━━ AVAILABLE RECORDS ━━
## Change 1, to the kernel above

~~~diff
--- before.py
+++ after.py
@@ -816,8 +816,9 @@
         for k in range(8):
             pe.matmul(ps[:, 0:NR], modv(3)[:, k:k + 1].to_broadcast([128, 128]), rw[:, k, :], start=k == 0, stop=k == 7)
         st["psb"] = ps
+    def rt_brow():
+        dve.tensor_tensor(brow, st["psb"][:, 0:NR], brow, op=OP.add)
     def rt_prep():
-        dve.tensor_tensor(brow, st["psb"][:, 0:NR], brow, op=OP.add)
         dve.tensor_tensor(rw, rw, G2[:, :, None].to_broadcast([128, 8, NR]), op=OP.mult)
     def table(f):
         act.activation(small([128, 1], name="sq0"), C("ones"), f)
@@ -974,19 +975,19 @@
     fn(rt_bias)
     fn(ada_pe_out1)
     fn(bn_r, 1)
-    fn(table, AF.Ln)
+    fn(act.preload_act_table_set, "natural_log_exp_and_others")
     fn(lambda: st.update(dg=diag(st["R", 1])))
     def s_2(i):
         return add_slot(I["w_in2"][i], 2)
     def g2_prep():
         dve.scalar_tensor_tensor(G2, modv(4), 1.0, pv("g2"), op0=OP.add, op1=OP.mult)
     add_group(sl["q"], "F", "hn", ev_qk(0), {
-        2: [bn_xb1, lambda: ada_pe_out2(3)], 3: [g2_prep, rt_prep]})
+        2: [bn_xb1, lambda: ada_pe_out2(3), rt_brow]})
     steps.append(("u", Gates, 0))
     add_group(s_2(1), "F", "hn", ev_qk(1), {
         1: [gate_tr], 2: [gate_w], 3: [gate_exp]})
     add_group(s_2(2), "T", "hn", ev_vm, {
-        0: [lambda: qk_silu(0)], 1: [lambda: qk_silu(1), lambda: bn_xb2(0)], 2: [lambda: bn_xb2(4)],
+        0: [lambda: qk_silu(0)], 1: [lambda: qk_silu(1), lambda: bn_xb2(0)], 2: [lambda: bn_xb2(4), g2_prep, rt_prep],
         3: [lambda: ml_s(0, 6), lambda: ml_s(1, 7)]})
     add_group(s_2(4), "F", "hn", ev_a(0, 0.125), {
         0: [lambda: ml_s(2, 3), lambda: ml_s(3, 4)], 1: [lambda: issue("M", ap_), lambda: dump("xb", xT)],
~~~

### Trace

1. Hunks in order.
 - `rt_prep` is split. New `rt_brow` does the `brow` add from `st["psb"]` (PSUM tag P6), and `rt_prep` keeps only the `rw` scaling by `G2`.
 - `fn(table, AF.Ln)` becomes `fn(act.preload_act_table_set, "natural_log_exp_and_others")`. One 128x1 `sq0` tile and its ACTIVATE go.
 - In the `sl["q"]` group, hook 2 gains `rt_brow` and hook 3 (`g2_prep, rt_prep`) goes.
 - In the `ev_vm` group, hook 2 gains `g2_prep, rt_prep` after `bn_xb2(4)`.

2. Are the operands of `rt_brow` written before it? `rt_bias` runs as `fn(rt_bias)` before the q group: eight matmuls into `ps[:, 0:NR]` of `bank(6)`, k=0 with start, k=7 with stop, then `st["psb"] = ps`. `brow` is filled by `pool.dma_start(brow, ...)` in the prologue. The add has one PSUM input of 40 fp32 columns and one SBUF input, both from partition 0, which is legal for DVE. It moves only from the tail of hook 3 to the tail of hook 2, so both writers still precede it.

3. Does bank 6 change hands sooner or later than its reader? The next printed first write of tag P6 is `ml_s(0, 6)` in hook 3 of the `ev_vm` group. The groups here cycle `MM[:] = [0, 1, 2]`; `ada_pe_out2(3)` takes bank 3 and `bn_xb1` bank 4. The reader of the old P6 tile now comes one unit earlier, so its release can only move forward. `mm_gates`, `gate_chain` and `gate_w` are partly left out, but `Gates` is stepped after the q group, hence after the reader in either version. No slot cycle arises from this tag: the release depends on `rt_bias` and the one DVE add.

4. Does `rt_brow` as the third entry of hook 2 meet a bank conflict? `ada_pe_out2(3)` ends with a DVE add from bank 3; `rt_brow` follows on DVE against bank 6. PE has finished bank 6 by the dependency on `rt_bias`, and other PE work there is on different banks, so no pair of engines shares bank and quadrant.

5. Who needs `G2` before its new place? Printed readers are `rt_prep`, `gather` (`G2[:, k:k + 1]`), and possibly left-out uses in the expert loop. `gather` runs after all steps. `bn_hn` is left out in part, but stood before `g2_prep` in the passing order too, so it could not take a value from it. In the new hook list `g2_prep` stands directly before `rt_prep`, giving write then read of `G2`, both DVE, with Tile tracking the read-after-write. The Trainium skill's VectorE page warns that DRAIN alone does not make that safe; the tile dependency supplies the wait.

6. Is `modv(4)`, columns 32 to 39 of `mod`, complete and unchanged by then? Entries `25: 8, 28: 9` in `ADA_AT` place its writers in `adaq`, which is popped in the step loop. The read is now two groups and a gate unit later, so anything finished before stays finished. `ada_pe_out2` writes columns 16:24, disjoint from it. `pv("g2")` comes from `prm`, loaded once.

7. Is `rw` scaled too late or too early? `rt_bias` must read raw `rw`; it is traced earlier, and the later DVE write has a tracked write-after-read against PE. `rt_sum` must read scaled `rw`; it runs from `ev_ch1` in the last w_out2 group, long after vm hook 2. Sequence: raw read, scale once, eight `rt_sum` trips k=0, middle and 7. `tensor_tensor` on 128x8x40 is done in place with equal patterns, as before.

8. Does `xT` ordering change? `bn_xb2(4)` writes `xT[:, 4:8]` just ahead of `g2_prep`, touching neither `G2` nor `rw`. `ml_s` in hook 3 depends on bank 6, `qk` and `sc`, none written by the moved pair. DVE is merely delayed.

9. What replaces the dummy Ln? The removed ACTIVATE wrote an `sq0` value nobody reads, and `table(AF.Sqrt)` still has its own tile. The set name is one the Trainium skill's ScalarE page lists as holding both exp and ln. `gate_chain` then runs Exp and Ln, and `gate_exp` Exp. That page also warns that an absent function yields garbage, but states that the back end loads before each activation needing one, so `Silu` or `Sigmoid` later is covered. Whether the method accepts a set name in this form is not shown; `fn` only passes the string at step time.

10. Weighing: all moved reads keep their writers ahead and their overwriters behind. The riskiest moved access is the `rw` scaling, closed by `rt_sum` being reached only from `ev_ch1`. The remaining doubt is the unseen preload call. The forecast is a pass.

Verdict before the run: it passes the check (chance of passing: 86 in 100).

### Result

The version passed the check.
━━━
• **YOUR TASK**
Across the data, pull every line containing the string "scaling".

• **OUTPUT OF THE EXERCISE**
 - `rt_prep` is split. New `rt_brow` does the `brow` add from `st["psb"]` (PSUM tag P6), and `rt_prep` keeps only the `rw` scaling by `G2`.
10. Weighing: all moved reads keep their writers ahead and their overwriters behind. The riskiest moved access is the `rw` scaling, closed by `rt_sum` being reached only from `ev_ch1`. The remaining doubt is the unseen preload call. The forecast is a pass.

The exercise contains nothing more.